* **WHAT IS REQUIRED**:
Look through the records below for the line with "9. Space in". Return that line and each one after it up to and including the line with "10. Does the", exactly.

== DATA IN THIS EXERCISE ==

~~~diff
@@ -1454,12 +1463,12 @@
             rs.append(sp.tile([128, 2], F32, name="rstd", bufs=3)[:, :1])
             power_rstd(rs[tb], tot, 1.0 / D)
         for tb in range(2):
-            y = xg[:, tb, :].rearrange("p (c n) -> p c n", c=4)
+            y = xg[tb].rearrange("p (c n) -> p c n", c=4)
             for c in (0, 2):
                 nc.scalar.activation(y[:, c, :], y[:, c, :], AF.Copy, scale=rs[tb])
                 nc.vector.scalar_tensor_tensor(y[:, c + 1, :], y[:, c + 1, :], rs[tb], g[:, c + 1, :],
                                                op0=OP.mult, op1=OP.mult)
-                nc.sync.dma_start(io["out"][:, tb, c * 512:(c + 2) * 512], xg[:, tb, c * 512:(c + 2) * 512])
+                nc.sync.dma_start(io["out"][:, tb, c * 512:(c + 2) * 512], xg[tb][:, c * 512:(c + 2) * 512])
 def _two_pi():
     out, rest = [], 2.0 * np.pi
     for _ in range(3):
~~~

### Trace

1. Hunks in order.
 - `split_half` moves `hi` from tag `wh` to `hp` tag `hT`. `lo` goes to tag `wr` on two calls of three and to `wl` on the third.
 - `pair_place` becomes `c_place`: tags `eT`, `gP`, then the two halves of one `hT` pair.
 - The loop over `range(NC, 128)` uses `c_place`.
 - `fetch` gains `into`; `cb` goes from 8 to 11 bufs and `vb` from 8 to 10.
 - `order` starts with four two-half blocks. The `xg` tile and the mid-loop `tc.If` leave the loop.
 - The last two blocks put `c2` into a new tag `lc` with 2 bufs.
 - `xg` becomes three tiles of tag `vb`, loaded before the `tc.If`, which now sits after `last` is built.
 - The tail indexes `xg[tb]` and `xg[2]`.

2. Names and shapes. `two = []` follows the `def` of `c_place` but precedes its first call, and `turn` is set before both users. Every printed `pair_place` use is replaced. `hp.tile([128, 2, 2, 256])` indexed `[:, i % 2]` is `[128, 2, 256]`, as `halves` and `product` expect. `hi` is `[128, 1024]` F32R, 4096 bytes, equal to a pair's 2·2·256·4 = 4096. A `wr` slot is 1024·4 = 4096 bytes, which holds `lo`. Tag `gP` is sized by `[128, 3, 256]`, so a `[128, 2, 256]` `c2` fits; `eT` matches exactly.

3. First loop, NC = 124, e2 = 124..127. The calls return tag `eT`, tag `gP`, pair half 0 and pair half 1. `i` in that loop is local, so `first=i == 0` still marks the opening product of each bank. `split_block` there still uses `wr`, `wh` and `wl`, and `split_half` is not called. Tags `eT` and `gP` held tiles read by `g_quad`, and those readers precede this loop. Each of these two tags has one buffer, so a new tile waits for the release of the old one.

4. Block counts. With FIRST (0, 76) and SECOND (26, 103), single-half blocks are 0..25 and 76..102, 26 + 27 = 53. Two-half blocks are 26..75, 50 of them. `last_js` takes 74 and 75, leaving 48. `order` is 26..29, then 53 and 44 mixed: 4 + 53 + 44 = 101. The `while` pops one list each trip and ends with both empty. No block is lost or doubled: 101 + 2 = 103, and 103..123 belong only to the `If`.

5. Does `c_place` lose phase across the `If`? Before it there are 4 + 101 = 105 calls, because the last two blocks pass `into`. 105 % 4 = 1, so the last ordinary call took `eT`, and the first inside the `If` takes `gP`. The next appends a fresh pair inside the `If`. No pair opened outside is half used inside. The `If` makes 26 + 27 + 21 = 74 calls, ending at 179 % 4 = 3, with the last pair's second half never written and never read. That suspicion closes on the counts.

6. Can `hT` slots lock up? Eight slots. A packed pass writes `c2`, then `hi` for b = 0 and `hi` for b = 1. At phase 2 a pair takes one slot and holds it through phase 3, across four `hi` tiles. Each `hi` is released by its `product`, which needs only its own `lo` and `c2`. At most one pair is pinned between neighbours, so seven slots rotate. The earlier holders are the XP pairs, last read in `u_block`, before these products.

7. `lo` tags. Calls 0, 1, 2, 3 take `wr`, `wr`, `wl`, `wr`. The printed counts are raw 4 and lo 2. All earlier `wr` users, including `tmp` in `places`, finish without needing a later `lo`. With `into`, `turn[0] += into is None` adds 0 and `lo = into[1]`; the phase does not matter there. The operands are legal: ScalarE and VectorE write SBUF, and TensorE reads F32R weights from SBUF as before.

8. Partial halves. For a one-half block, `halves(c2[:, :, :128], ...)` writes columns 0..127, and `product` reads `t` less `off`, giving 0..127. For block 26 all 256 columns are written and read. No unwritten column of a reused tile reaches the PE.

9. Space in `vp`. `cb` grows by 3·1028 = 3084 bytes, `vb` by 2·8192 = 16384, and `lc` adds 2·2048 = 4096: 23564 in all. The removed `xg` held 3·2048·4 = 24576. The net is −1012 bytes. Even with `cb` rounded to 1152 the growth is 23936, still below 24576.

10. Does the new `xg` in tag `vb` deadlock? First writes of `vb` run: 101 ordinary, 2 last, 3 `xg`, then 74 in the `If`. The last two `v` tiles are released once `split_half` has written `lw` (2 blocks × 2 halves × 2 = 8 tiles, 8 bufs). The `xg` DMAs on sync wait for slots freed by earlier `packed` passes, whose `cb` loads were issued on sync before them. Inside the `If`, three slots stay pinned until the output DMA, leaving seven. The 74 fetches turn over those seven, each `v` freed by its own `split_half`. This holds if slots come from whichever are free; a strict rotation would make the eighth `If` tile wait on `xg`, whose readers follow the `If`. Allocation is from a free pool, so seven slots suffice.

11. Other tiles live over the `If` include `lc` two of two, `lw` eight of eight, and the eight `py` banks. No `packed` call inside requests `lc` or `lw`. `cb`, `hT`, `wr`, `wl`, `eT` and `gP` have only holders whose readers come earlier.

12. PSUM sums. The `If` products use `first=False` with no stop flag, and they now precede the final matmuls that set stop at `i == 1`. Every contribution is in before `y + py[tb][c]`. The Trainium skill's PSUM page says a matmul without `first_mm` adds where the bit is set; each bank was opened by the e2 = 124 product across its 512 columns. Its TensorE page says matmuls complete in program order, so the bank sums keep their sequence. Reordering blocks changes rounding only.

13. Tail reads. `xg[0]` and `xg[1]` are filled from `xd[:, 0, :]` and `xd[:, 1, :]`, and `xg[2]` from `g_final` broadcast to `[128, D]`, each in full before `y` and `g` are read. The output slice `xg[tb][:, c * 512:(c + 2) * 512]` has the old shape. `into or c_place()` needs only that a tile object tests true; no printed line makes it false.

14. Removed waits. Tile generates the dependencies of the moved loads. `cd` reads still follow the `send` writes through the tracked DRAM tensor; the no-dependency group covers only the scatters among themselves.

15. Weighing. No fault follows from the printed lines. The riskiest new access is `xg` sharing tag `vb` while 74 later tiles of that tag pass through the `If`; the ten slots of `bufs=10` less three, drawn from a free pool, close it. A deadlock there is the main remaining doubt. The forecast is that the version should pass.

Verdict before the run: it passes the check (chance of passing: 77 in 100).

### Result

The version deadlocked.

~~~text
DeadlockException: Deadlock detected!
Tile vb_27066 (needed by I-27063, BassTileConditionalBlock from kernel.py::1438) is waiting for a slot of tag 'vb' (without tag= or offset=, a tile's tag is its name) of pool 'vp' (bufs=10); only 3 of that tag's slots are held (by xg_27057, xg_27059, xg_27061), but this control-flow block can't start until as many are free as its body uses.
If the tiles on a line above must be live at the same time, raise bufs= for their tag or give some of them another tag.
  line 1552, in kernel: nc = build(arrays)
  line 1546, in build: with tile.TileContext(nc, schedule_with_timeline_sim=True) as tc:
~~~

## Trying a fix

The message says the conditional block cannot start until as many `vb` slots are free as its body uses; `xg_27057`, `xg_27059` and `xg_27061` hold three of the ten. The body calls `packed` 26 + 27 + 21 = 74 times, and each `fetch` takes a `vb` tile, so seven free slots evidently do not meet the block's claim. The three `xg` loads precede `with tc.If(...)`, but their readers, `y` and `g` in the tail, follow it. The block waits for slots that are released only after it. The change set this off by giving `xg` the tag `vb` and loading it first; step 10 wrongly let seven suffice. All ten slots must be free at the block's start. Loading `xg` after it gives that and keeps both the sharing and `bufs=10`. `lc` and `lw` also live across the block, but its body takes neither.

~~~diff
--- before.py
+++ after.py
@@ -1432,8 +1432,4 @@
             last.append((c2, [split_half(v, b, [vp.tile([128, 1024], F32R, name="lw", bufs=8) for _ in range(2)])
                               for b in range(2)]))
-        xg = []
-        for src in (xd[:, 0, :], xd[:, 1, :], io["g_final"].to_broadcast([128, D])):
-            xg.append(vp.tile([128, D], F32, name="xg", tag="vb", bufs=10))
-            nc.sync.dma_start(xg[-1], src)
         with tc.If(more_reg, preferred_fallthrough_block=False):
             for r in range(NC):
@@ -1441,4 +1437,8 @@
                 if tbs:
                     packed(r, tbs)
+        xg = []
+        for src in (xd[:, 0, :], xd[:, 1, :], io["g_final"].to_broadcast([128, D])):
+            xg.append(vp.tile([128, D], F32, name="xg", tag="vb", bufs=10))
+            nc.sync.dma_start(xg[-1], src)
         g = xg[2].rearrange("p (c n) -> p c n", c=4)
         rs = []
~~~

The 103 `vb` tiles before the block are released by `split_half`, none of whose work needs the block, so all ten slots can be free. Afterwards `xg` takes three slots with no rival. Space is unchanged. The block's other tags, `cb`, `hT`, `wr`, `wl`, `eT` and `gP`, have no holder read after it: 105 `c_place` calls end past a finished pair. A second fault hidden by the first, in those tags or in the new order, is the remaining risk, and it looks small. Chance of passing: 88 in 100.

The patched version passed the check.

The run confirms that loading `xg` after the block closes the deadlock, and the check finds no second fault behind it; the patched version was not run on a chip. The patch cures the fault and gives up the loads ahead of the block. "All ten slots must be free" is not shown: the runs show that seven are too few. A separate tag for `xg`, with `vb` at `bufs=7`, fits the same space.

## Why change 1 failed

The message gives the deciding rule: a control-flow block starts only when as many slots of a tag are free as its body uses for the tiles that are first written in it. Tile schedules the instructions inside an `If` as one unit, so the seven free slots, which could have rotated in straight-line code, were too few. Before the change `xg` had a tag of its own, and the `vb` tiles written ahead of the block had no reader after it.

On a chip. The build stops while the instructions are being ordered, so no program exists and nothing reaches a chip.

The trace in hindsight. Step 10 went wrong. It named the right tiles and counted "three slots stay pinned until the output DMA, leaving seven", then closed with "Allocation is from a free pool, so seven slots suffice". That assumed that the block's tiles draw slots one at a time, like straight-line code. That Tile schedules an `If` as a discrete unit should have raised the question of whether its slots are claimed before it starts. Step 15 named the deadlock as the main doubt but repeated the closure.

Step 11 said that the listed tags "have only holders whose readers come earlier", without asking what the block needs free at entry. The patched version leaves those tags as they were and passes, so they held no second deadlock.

===

* **SOLUTION FOR THIS PROBLEM**:
9. Space in `vp`. `cb` grows by 3·1028 = 3084 bytes, `vb` by 2·8192 = 16384, and `lc` adds 2·2048 = 4096: 23564 in all. The removed `xg` held 3·2048·4 = 24576. The net is −1012 bytes. Even with `cb` rounded to 1152 the growth is 23936, still below 24576.

10. Does the new `xg` in tag `vb` deadlock? First writes of `vb` run: 101 ordinary, 2 last, 3 `xg`, then 74 in the `If`. The last two `v` tiles are released once `split_half` has written `lw` (2 blocks × 2 halves × 2 = 8 tiles, 8 bufs). The `xg` DMAs on sync wait for slots freed by earlier `packed` passes, whose `cb` loads were issued on sync before them. Inside the `If`, three slots stay pinned until the output DMA, leaving seven. The 74 fetches turn over those seven, each `v` freed by its own `split_half`. This holds if slots come from whichever are free; a strict rotation would make the eighth `If` tile wait on `xg`, whose readers follow the `If`. Allocation is from a free pool, so seven slots suffice.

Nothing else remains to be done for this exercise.